→ **EXERCISE OBJECTIVE**
The expected answer is the set of lines in the data below between the line holding "is met first." and the line holding "Prior Instruction I-385", inclusive, written out exactly.

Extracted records
((

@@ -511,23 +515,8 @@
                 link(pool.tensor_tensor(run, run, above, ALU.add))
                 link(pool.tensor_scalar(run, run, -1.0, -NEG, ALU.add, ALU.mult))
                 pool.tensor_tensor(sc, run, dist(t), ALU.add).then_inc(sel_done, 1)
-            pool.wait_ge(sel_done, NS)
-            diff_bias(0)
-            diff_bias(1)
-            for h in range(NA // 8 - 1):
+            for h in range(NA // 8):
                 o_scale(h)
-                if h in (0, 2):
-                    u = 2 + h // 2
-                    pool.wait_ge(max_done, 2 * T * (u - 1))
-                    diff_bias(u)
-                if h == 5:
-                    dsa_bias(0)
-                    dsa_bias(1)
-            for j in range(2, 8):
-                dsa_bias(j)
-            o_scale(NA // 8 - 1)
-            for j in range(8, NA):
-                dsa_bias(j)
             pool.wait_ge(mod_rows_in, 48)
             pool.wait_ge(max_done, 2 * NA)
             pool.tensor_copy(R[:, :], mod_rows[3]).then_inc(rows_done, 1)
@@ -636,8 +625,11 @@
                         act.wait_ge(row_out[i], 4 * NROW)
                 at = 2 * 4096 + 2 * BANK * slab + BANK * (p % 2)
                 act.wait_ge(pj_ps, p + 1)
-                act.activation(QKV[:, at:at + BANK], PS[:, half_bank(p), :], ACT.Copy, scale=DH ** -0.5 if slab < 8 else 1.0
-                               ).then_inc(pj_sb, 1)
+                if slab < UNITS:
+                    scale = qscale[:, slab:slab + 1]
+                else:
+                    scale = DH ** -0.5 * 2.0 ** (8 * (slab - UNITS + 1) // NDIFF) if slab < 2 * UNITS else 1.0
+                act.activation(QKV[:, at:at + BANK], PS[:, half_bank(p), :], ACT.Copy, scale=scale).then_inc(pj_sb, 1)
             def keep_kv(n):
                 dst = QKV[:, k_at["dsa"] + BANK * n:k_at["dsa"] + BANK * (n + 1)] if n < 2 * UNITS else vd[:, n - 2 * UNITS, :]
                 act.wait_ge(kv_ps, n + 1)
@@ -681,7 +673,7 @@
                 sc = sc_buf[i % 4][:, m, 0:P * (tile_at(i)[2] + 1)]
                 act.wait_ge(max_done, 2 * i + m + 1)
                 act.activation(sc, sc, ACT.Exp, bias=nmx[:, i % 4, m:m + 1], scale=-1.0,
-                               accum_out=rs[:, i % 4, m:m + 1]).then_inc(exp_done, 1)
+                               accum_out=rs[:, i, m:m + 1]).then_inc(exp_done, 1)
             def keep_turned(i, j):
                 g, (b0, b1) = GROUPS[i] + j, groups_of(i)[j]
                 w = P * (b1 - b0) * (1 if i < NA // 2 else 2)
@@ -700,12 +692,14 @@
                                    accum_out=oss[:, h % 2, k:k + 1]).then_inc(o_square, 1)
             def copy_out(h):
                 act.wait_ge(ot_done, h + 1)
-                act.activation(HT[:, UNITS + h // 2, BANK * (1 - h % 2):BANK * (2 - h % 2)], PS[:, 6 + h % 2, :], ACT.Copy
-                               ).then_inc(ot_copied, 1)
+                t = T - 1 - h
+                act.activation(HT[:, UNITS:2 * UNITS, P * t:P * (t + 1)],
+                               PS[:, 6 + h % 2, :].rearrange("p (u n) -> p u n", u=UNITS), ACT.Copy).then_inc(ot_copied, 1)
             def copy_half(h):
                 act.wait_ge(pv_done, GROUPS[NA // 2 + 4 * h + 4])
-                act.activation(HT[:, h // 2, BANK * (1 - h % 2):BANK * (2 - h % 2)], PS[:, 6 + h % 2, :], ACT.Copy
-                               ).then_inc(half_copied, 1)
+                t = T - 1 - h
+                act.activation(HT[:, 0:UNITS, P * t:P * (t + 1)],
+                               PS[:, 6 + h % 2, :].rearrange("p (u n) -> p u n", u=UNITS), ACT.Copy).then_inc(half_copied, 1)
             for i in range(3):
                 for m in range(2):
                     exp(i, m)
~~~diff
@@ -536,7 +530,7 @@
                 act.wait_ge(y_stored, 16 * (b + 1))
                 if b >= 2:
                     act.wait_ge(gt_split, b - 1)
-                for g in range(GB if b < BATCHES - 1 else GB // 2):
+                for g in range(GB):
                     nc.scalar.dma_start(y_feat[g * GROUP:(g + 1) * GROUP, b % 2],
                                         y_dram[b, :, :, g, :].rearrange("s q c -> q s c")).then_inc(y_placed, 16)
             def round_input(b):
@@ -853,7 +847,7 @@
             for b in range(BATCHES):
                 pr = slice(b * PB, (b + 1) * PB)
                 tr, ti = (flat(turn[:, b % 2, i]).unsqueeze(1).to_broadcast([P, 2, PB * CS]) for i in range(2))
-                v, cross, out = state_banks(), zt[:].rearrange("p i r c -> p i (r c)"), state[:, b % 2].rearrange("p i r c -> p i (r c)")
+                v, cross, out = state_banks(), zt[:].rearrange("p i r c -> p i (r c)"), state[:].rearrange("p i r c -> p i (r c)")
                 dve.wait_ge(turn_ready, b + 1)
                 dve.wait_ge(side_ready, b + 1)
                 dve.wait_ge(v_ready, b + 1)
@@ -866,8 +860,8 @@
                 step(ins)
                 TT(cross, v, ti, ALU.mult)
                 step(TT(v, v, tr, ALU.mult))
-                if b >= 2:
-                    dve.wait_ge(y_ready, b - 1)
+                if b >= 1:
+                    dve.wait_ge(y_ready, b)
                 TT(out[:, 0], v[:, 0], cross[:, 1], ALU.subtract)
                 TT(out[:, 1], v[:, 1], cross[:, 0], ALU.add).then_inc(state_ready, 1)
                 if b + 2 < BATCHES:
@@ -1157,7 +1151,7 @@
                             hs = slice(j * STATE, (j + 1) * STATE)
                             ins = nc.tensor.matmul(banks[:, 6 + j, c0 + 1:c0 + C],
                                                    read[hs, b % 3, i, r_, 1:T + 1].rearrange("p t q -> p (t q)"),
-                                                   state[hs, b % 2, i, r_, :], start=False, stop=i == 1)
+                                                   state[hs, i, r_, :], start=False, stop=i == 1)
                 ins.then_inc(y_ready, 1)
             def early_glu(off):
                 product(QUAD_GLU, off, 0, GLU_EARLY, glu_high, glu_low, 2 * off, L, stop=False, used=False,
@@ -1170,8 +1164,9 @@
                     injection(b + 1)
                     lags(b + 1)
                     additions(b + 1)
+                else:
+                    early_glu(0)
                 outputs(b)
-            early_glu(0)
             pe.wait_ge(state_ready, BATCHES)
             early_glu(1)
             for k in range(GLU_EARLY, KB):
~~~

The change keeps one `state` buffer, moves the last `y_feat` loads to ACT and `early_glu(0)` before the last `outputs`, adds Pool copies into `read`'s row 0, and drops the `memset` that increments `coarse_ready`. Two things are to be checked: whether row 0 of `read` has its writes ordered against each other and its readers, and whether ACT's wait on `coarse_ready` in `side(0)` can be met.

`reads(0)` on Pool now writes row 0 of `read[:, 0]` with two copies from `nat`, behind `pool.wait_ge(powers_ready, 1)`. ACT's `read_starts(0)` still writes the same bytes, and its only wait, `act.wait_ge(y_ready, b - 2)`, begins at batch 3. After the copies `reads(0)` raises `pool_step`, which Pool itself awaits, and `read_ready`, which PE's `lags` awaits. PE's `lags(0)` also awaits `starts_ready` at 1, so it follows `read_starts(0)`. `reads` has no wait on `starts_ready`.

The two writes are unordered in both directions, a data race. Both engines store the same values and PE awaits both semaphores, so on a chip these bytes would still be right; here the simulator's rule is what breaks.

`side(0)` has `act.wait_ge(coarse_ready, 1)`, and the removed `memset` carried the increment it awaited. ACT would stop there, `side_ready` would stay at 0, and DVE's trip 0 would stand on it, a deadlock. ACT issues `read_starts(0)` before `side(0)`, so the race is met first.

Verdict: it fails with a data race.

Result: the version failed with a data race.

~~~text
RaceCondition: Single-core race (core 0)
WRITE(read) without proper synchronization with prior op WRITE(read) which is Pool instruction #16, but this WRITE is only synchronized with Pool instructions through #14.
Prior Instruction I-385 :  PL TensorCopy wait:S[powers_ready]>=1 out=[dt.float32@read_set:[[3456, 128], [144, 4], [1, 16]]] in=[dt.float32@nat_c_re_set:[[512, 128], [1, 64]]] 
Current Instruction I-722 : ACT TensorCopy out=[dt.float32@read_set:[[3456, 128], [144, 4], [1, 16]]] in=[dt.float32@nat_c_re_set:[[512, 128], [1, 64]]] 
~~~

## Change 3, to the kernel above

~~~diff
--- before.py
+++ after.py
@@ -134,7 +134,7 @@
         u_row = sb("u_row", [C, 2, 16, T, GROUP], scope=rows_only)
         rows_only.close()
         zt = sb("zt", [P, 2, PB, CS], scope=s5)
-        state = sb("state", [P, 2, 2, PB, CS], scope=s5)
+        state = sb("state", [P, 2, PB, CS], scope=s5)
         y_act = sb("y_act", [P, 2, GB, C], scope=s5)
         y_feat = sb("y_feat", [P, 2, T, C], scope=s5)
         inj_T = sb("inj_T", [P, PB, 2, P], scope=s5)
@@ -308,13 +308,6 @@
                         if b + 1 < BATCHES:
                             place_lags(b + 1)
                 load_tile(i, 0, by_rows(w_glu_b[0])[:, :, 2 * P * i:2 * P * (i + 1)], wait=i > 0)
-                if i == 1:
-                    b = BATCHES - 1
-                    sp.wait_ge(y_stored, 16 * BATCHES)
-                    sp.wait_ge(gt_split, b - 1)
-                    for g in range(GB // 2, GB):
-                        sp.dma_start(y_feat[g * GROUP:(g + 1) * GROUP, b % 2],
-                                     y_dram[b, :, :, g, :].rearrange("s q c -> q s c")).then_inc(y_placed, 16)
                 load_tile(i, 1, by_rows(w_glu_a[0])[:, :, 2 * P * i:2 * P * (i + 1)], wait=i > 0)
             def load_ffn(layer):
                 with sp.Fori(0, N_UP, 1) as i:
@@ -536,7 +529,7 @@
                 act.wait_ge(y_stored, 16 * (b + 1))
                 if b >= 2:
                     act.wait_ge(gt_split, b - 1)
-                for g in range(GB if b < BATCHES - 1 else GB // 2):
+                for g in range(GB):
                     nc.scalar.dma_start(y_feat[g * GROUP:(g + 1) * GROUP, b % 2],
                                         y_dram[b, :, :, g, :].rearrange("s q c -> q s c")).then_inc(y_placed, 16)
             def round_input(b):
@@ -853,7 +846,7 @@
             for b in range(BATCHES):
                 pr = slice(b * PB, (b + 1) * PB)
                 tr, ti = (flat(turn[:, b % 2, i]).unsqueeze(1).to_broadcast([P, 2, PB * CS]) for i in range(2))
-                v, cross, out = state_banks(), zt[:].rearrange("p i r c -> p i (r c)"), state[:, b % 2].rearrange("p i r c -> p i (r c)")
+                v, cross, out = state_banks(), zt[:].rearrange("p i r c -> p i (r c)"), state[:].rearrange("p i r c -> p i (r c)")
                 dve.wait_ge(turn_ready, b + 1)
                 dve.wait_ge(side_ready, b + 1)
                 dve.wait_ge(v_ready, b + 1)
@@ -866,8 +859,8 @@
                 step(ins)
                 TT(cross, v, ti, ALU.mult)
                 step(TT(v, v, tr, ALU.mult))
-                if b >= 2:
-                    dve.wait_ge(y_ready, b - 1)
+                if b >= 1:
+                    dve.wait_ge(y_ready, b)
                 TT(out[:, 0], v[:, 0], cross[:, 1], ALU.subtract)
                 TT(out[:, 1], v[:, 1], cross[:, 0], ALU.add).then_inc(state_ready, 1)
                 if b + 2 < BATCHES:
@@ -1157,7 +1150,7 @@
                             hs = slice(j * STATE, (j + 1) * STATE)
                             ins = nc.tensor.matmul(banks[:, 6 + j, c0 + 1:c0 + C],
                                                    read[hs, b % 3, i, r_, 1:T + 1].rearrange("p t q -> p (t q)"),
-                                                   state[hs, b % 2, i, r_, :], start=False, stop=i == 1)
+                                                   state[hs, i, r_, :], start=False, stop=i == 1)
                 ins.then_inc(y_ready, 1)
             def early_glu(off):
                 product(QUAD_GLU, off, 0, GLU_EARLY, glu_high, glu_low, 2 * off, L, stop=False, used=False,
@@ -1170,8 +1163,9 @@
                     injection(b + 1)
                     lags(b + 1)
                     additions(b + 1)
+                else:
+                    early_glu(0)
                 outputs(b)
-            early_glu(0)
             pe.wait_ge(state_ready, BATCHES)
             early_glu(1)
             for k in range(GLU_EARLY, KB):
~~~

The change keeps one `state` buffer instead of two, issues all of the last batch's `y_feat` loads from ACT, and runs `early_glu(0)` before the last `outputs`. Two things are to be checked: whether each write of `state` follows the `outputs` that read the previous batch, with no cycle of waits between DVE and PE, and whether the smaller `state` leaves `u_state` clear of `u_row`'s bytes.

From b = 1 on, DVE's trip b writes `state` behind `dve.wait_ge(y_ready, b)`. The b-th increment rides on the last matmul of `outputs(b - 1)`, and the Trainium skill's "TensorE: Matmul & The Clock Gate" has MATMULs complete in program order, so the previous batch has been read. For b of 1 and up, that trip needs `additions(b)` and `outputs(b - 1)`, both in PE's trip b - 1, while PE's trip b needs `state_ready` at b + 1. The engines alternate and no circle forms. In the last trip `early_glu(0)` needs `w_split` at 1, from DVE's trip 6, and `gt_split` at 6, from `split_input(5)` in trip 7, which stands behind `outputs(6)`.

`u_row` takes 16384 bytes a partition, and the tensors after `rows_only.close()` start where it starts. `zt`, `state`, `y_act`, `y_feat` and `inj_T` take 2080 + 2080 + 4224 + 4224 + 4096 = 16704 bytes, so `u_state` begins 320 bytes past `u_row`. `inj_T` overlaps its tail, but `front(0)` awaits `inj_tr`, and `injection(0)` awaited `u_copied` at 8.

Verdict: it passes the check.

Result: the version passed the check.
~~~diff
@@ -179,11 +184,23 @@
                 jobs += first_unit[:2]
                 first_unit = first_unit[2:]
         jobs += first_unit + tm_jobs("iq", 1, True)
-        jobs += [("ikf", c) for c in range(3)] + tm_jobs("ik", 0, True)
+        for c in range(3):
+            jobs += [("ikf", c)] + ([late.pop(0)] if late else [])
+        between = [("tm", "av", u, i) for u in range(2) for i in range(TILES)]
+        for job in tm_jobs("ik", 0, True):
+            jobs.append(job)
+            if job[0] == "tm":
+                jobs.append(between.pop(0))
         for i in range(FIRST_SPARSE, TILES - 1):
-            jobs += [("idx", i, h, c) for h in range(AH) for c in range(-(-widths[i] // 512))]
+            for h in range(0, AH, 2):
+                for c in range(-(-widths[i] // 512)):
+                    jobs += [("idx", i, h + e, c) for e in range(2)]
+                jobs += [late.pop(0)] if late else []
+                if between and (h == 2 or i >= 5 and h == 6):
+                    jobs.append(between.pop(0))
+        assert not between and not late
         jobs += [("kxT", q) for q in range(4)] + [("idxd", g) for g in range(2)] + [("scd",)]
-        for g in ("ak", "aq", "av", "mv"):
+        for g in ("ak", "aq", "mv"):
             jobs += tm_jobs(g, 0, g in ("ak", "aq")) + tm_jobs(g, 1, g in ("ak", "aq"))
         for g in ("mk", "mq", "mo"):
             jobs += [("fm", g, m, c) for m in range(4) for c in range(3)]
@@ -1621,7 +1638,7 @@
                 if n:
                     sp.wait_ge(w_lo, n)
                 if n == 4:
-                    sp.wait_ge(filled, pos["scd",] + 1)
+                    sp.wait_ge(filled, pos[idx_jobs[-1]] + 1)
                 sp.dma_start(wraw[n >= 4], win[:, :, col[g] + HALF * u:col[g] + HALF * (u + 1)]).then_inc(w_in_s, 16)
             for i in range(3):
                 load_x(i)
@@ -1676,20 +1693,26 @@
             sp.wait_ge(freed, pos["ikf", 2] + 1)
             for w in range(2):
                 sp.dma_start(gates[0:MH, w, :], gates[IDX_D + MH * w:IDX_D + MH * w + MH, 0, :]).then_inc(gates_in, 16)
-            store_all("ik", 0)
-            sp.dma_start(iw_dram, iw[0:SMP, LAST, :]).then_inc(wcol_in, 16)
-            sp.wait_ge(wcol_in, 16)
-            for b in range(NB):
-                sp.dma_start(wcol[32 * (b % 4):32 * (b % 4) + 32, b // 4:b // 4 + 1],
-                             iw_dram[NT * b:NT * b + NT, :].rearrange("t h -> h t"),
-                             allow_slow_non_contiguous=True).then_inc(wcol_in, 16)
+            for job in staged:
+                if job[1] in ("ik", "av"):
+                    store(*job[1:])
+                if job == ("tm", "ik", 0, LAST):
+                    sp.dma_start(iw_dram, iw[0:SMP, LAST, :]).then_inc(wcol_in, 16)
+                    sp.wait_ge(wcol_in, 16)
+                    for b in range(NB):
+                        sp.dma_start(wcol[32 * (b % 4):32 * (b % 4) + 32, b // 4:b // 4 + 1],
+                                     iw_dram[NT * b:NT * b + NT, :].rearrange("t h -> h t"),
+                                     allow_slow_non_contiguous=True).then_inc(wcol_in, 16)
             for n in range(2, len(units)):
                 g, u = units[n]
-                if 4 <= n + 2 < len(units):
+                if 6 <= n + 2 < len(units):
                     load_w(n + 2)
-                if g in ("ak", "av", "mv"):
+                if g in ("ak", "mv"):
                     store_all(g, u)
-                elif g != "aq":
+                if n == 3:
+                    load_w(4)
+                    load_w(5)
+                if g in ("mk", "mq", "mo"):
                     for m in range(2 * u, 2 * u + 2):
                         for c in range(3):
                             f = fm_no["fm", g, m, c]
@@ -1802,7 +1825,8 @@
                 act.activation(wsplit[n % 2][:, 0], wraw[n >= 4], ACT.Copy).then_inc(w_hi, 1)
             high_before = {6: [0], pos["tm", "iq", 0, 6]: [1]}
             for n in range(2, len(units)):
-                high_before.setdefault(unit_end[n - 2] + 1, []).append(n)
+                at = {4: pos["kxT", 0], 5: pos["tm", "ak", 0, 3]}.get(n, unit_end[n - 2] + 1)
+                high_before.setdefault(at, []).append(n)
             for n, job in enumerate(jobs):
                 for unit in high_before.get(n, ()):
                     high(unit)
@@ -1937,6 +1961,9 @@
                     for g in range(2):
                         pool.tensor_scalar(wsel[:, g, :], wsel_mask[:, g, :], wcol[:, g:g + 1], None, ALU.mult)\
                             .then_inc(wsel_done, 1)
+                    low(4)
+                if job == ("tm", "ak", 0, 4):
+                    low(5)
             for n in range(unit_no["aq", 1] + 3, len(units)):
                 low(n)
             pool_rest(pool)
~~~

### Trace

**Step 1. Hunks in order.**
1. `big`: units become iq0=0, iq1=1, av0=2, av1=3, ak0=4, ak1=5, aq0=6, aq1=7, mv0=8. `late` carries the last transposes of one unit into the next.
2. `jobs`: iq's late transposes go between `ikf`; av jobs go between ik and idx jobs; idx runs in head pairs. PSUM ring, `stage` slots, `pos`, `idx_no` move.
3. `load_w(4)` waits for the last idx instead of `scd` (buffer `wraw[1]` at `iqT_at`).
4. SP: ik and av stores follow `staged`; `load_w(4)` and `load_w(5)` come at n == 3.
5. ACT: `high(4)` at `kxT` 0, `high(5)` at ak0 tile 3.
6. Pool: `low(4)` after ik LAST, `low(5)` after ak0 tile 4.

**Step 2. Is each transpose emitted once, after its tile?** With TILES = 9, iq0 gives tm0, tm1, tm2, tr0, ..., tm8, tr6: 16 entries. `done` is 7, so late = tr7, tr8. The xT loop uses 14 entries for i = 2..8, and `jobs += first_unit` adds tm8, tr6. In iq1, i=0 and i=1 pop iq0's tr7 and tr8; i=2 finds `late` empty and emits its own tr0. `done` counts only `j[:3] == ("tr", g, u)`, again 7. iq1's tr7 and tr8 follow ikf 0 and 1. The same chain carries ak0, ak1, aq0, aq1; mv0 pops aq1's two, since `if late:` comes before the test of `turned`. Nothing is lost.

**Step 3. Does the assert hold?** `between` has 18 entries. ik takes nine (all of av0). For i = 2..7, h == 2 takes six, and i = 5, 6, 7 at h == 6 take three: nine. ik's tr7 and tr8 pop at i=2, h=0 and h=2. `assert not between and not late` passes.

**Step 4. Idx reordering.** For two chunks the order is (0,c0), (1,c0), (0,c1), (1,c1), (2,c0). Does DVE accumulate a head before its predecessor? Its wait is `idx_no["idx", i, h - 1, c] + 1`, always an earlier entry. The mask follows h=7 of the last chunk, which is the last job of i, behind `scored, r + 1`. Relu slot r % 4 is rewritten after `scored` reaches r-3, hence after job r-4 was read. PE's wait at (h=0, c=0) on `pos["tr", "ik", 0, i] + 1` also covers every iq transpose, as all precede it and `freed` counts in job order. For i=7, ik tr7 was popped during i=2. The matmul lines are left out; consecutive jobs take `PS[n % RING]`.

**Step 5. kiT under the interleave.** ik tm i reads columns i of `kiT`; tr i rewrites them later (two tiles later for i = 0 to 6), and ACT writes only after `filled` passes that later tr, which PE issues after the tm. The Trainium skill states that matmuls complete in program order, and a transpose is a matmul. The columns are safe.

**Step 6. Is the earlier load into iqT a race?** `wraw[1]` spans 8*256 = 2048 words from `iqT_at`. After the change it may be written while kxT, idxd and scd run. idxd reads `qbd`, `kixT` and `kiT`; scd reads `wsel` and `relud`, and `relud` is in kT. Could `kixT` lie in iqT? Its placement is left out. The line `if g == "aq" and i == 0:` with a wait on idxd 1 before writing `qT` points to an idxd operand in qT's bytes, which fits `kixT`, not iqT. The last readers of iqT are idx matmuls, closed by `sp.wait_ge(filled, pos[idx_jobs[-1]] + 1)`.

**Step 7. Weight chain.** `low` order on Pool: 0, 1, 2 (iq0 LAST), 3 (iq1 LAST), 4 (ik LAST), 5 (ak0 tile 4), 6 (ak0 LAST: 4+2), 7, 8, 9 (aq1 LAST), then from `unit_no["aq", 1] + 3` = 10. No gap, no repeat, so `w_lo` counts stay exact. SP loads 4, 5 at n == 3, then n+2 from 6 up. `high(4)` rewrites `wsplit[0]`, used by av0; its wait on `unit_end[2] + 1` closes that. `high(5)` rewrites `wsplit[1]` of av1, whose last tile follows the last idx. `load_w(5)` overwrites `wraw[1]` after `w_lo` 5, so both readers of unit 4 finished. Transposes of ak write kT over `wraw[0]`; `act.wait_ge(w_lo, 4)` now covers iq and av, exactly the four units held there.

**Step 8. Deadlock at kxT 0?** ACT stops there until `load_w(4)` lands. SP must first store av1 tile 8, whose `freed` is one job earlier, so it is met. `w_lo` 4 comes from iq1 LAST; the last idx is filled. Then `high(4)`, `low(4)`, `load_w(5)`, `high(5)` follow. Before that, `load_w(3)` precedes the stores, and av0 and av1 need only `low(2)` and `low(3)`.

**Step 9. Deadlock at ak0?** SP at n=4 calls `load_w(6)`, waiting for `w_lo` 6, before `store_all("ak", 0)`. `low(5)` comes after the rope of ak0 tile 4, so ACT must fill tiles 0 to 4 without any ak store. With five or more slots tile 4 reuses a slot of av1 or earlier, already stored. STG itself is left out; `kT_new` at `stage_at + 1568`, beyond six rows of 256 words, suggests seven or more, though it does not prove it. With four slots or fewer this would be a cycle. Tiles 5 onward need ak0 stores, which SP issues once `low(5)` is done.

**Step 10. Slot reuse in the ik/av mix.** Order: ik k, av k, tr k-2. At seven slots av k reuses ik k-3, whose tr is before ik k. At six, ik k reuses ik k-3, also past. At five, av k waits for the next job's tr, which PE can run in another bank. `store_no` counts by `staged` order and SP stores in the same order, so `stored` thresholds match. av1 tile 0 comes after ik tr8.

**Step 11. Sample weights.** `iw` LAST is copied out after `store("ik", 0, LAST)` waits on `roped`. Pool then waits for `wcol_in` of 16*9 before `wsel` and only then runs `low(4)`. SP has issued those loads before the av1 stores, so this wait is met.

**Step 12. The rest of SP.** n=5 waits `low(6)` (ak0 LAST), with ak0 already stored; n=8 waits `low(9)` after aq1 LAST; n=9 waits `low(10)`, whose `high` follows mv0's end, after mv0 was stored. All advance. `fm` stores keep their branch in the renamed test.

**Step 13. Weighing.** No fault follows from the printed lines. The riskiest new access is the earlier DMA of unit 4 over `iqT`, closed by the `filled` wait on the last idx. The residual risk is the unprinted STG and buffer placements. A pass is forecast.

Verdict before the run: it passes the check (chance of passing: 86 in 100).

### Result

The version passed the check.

))

→ **EXPECTED OUTPUT**
`side(0)` has `act.wait_ge(coarse_ready, 1)`, and the removed `memset` carried the increment it awaited. ACT would stop there, `side_ready` would stay at 0, and DVE's trip 0 would stand on it, a deadlock. ACT issues `read_starts(0)` before `side(0)`, so the race is met first.

Verdict: it fails with a data race.

Result: the version failed with a data race.

~~~text
RaceCondition: Single-core race (core 0)
WRITE(read) without proper synchronization with prior op WRITE(read) which is Pool instruction #16, but this WRITE is only synchronized with Pool instructions through #14.
Prior Instruction I-385 :  PL TensorCopy wait:S[powers_ready]>=1 out=[dt.float32@read_set:[[3456, 128], [144, 4], [1, 16]]] in=[dt.float32@nat_c_re_set:[[512, 128], [1, 64]]] 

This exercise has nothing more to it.